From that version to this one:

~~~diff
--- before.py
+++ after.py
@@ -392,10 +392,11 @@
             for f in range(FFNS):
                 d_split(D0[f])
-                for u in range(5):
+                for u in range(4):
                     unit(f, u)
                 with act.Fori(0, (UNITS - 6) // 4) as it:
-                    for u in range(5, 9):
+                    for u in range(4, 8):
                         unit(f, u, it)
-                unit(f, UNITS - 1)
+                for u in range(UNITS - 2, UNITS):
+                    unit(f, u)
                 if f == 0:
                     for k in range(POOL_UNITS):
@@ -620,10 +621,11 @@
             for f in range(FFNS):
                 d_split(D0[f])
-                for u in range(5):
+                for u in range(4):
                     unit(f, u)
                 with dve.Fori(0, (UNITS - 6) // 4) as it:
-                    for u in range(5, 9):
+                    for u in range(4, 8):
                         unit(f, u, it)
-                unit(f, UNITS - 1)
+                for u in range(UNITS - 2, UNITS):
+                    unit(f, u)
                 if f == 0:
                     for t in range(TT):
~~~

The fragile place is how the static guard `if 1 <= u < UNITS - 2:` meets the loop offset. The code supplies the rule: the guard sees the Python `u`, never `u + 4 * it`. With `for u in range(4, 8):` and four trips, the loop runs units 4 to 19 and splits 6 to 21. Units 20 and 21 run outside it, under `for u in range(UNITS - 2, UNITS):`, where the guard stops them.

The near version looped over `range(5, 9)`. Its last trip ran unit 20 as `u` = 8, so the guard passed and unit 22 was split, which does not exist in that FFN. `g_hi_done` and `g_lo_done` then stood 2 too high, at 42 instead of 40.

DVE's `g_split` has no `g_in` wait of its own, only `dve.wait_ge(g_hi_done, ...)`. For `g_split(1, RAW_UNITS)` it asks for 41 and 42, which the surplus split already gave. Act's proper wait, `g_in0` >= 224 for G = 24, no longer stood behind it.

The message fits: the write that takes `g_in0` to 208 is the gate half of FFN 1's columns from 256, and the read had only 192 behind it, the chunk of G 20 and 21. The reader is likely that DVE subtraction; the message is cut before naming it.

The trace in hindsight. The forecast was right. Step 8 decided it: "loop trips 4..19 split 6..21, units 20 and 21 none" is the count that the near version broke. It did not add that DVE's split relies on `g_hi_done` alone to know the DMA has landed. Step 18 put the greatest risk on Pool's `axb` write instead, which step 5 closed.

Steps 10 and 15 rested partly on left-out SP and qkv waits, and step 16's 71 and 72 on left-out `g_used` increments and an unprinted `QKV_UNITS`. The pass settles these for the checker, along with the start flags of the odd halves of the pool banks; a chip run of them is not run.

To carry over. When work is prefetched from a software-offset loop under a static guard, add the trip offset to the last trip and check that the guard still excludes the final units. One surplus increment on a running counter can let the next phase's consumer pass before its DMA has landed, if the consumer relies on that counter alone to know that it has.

* _Work request_:
Looking over the entries above, how many lines contain the string "relies"? State the number and nothing else.

* _Written answer_:
2